Exercise goal → Which lines of the data below contain "denom"? Please show them all.

Stored entries →
+ + + + + + +

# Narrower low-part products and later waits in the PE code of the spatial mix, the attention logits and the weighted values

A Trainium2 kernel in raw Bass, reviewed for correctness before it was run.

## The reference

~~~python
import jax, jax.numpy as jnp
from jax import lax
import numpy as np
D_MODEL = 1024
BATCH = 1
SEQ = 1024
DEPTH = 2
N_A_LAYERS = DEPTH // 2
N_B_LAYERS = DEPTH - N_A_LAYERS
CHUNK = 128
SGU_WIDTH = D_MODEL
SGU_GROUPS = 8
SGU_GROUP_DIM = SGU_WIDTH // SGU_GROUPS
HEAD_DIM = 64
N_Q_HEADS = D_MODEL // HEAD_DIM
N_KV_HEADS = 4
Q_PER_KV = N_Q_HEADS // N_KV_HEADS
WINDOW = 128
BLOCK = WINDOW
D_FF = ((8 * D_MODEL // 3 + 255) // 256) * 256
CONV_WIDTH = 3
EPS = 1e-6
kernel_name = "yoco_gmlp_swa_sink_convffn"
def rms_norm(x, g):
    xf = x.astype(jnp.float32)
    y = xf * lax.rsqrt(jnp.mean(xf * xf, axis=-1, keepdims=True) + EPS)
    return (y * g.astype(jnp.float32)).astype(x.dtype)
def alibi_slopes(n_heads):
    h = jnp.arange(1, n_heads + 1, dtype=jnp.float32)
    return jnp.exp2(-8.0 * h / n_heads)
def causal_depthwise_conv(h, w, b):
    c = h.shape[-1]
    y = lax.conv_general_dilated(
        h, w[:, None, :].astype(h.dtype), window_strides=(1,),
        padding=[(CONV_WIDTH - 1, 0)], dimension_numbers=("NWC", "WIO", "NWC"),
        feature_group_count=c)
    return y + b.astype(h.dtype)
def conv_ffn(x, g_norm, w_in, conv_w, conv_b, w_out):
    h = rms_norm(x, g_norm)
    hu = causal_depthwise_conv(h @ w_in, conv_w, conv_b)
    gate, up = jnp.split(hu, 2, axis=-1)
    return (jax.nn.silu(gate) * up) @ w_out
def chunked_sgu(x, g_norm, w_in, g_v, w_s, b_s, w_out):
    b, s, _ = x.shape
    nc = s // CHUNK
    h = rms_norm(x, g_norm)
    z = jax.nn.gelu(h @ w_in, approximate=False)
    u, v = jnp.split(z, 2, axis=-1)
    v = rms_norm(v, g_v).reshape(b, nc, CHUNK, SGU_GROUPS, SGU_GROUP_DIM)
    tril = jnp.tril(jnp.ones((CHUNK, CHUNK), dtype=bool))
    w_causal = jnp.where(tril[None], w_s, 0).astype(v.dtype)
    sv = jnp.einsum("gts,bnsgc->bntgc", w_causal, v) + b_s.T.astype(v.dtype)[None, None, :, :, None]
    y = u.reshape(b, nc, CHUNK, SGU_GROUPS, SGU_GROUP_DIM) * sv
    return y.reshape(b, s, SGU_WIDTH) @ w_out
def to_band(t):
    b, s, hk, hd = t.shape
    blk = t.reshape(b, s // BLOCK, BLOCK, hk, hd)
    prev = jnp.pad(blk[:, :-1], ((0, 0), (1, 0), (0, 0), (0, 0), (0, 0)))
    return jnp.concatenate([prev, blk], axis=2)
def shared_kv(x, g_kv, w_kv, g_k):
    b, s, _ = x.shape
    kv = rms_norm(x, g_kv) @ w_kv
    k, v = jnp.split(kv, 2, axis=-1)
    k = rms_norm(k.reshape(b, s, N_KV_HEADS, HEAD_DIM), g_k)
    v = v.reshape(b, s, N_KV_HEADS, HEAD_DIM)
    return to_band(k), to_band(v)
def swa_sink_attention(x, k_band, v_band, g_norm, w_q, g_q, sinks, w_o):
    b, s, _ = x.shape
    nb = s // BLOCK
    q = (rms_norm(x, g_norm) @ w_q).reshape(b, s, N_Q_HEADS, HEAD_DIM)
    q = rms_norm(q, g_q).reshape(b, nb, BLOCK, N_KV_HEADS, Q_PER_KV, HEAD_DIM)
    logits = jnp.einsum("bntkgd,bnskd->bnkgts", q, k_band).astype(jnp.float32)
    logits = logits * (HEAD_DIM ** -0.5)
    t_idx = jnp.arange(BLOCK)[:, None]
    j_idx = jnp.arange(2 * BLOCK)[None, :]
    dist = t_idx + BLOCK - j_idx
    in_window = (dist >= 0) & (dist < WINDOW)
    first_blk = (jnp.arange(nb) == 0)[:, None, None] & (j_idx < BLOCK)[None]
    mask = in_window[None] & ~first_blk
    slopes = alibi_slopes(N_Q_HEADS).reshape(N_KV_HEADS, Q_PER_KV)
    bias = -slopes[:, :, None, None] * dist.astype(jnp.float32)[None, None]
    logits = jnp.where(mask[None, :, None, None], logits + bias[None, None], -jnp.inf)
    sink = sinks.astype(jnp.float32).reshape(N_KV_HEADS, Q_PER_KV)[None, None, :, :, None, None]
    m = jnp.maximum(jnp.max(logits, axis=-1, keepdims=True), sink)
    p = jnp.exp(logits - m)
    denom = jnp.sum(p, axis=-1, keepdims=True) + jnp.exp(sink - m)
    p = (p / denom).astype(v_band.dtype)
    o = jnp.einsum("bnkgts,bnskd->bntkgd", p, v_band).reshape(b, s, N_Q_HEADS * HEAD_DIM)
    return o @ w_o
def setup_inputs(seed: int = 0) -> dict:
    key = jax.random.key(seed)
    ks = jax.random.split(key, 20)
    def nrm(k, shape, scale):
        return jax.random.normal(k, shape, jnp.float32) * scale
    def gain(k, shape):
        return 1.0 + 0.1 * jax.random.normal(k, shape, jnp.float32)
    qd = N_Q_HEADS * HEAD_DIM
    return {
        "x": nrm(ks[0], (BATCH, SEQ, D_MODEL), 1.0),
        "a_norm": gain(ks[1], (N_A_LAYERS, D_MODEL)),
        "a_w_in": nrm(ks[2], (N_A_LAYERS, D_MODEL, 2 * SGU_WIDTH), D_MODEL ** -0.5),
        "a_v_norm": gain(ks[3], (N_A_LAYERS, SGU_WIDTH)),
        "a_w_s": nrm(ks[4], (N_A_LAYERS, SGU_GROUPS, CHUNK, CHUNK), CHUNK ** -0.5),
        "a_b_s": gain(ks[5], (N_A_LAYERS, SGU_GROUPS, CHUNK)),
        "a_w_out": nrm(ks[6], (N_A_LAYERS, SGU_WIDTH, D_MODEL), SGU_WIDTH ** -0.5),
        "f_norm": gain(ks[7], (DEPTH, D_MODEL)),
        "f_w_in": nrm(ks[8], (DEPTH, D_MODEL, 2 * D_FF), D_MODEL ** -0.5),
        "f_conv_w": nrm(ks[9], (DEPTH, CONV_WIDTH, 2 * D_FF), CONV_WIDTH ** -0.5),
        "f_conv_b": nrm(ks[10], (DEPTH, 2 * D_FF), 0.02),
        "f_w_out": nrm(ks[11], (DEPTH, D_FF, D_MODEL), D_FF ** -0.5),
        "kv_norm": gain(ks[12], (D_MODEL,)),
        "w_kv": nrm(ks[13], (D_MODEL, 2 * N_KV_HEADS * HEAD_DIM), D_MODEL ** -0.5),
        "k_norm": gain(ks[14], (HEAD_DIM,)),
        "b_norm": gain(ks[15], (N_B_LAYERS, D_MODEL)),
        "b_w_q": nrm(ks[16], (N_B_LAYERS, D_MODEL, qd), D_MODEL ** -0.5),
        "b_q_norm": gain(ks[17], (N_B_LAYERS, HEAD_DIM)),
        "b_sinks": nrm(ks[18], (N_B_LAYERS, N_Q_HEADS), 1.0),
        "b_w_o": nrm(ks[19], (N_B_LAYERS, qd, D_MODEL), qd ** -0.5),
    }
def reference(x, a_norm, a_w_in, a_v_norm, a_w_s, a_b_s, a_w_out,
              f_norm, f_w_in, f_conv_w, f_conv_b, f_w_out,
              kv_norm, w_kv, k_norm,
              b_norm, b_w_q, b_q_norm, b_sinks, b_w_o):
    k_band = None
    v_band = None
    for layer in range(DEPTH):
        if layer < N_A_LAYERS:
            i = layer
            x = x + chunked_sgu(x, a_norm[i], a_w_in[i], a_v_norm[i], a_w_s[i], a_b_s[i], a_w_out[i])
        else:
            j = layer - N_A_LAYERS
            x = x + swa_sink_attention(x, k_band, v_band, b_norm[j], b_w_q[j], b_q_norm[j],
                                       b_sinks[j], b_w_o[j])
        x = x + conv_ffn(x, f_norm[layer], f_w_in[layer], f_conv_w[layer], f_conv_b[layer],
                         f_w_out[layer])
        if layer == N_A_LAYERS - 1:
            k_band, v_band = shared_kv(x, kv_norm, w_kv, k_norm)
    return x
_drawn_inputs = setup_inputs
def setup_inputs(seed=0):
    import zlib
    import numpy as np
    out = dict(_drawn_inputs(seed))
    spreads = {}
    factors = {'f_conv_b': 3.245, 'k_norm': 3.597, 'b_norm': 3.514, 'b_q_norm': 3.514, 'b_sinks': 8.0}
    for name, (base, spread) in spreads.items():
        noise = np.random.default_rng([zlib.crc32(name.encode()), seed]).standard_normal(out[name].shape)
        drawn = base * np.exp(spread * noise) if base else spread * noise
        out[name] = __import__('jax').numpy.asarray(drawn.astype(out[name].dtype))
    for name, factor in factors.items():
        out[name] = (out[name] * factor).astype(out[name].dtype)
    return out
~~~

+ + + + + + +

Answer to the exercise →
    denom = jnp.sum(p, axis=-1, keepdims=True) + jnp.exp(sink - m)
    p = (p / denom).astype(v_band.dtype)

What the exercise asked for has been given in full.